Search term "only": work out how many lines of the data below contain it, and answer with that number alone.
BEGIN Source information
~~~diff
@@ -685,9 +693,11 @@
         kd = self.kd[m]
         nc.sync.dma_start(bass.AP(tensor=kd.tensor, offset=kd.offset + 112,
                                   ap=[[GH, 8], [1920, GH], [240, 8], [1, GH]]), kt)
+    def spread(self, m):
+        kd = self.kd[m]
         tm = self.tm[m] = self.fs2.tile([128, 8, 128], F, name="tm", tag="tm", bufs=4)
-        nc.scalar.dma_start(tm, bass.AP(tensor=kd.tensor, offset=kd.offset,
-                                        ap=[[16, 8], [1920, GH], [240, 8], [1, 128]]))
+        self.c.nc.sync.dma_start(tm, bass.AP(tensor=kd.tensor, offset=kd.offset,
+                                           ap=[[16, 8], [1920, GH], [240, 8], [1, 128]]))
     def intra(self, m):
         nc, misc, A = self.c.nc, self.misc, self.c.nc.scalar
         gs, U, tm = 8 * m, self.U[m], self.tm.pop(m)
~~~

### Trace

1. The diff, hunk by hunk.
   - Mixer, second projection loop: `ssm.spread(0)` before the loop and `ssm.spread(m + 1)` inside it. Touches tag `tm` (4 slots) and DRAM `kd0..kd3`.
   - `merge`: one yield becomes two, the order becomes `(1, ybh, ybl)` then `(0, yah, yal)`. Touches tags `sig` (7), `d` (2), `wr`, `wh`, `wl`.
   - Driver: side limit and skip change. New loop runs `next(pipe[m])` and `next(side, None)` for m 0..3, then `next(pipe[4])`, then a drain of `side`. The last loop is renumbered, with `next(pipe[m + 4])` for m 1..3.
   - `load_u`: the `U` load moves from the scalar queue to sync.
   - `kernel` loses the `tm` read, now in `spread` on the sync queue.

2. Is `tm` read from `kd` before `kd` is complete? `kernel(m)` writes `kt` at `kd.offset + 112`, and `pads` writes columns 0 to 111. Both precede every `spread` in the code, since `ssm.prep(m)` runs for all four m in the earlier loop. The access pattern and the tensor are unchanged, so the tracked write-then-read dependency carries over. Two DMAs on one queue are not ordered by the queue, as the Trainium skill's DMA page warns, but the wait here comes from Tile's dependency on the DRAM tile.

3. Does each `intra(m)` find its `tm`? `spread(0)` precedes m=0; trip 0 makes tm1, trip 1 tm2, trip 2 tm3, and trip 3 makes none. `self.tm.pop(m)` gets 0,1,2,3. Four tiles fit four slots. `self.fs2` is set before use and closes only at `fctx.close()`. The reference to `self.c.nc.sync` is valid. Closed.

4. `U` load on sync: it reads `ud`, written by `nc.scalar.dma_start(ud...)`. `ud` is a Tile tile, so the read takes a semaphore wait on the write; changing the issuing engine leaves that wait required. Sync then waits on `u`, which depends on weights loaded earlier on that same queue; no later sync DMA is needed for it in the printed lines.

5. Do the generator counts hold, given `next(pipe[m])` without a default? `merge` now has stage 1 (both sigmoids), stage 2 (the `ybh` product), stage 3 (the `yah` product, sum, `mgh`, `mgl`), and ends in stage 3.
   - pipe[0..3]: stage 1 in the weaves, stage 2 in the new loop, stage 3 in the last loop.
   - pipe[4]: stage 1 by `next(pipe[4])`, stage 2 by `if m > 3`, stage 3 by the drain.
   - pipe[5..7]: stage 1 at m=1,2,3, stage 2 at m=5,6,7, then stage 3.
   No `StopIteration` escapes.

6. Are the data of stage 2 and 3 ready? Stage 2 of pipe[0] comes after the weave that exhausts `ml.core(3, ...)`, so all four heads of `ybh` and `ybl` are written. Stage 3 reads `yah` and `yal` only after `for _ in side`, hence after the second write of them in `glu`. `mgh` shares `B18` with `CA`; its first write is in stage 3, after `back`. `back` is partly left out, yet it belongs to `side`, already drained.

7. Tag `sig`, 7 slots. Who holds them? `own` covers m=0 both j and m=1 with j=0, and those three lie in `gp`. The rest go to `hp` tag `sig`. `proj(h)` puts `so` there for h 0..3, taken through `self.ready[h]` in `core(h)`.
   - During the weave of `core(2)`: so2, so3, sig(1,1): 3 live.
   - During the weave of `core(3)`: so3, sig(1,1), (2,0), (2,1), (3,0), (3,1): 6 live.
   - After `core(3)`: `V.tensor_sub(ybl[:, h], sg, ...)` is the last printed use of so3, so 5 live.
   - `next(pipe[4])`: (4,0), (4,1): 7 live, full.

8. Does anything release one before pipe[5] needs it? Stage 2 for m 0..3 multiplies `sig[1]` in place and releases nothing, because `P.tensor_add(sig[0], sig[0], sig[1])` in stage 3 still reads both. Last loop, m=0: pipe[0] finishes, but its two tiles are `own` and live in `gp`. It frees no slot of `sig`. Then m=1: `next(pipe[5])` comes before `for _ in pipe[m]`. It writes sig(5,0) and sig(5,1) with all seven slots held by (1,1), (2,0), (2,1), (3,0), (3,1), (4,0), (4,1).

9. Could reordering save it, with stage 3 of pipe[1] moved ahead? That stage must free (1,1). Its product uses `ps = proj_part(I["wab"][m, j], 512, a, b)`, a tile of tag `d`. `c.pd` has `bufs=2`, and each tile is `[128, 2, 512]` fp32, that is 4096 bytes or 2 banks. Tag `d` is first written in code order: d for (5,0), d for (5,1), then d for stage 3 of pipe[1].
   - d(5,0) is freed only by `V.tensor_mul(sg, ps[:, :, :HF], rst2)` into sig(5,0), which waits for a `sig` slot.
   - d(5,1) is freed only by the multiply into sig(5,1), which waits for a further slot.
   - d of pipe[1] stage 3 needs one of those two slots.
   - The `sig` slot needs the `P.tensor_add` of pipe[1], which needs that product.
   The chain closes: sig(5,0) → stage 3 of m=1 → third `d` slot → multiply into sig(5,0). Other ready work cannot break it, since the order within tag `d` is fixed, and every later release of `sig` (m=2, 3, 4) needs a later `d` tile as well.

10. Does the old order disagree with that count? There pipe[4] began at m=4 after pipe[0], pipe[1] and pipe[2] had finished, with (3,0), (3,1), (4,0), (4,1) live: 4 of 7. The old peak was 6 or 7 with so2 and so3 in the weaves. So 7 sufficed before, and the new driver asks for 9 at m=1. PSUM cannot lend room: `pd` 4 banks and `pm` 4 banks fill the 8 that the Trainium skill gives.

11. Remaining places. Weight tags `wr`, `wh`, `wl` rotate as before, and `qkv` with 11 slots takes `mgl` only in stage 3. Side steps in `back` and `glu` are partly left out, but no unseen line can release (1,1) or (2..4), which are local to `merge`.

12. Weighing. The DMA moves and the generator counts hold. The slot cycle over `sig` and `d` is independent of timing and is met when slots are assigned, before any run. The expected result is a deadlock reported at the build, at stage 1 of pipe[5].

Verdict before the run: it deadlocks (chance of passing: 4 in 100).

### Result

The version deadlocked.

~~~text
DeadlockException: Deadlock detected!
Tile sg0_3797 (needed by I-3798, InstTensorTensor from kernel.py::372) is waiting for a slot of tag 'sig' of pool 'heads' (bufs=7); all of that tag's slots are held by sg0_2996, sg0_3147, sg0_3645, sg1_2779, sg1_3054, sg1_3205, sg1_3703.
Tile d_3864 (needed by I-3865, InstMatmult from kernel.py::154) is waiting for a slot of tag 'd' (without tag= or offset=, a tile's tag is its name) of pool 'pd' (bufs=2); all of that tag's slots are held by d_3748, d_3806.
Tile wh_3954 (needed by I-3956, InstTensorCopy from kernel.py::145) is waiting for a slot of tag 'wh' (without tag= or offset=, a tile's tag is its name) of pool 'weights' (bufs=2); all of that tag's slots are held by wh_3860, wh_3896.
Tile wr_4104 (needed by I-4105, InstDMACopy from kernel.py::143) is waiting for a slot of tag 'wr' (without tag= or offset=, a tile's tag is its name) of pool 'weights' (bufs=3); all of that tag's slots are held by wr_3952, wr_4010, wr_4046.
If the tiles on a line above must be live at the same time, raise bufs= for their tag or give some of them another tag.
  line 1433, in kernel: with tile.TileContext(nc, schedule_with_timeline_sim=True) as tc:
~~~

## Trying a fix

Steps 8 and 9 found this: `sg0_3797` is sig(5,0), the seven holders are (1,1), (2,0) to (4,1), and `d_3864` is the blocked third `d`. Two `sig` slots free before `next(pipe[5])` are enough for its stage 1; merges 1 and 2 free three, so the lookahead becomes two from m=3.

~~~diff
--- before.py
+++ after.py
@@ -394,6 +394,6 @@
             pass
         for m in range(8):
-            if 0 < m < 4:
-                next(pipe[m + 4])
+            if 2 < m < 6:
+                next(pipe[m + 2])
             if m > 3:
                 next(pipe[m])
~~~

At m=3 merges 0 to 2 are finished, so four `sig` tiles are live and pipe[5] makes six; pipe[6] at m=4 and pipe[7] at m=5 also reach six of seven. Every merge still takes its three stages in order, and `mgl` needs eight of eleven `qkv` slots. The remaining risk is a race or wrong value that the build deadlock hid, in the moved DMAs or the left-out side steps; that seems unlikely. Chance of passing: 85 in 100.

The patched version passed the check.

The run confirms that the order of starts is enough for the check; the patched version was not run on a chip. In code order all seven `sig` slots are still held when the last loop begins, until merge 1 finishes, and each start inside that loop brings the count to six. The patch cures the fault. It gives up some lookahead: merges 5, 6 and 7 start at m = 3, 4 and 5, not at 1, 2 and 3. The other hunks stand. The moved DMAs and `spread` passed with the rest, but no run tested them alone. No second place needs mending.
END Source information
Reply to the exercise: 5